- Directions: All lines with the word "products" in the material below are required.

- Entries provided:
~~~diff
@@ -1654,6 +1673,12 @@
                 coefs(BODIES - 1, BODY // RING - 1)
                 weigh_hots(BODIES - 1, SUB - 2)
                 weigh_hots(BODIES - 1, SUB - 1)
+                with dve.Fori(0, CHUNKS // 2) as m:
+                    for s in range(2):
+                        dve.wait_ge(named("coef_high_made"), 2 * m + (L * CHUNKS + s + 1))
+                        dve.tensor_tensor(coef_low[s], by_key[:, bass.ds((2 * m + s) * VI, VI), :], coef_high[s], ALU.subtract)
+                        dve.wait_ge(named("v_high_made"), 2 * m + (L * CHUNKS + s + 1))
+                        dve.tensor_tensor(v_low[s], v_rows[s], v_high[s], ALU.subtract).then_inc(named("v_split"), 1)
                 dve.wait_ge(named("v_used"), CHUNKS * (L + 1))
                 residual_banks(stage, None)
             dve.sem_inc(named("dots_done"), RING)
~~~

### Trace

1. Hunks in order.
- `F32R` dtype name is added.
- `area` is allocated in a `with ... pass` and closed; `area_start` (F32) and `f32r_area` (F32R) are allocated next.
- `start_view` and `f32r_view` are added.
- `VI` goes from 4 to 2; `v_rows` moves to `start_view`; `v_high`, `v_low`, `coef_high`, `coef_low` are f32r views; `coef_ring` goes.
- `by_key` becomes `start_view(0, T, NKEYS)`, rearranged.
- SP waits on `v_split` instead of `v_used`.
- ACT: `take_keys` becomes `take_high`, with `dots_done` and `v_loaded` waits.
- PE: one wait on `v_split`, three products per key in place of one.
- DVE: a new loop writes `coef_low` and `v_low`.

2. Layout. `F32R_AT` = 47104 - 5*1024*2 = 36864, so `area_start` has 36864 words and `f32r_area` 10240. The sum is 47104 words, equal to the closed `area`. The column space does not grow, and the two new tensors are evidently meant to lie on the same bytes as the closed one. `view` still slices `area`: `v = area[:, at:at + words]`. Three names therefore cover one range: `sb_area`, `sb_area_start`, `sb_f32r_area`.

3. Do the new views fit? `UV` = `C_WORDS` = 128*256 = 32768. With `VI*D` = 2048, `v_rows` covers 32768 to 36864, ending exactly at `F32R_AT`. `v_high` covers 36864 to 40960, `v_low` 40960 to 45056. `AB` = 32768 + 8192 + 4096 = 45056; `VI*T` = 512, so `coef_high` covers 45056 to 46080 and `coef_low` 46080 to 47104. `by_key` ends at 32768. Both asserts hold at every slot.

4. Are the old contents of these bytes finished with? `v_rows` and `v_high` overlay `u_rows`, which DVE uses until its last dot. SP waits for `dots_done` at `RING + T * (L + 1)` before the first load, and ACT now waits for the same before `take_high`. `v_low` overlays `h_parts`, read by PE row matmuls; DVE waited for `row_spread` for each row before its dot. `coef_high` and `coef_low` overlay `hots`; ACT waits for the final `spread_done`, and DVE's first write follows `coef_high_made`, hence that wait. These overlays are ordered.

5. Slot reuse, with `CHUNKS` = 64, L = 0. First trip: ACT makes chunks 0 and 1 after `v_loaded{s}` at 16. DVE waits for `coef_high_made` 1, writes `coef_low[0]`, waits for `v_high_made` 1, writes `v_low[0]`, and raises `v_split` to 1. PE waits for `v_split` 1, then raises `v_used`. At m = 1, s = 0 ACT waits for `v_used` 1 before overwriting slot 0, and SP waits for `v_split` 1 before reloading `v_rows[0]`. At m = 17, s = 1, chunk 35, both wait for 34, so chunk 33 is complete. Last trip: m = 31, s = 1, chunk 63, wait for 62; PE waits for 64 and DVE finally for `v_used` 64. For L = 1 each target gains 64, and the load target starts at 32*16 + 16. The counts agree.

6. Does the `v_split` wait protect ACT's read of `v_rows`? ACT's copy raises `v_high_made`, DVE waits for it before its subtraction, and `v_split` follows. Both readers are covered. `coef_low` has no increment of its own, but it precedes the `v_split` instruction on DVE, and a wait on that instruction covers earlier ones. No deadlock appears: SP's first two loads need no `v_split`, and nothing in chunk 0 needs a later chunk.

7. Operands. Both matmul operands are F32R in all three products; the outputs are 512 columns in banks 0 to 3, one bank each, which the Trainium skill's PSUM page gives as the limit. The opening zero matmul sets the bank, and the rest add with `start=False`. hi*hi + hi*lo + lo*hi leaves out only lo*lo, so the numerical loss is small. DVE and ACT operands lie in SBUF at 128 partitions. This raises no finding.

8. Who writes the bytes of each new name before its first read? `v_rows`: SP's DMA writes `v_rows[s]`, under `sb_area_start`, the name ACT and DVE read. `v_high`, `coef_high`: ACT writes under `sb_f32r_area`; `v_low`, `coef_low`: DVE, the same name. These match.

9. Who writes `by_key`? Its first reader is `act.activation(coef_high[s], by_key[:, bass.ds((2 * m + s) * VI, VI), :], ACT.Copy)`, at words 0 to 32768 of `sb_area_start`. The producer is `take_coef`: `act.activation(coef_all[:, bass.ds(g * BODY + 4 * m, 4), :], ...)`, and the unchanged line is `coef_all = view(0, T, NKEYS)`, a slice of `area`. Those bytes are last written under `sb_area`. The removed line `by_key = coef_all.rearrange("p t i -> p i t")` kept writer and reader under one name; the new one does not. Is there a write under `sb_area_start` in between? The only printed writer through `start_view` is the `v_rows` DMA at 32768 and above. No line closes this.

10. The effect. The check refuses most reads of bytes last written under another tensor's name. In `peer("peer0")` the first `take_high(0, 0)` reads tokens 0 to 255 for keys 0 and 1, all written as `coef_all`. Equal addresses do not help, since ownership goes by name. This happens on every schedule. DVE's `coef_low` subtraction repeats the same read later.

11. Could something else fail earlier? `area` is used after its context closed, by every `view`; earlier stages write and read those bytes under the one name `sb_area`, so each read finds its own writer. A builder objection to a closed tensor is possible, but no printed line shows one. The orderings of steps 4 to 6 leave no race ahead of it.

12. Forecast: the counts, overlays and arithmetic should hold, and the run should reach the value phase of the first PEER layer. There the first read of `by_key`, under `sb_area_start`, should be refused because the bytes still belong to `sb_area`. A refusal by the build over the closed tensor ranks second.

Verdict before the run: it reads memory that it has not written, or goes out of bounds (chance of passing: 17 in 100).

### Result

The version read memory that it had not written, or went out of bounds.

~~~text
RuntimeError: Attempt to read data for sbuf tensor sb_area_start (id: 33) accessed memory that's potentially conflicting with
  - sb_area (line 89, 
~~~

- Answer to the exercise:
- PE: one wait on `v_split`, three products per key in place of one.
7. Operands. Both matmul operands are F32R in all three products; the outputs are 512 columns in banks 0 to 3, one bank each, which the Trainium skill's PSUM page gives as the limit. The opening zero matmul sets the bank, and the rest add with `start=False`. hi*hi + hi*lo + lo*hi leaves out only lo*lo, so the numerical loss is small. DVE and ACT operands lie in SBUF at 128 partitions. This raises no finding.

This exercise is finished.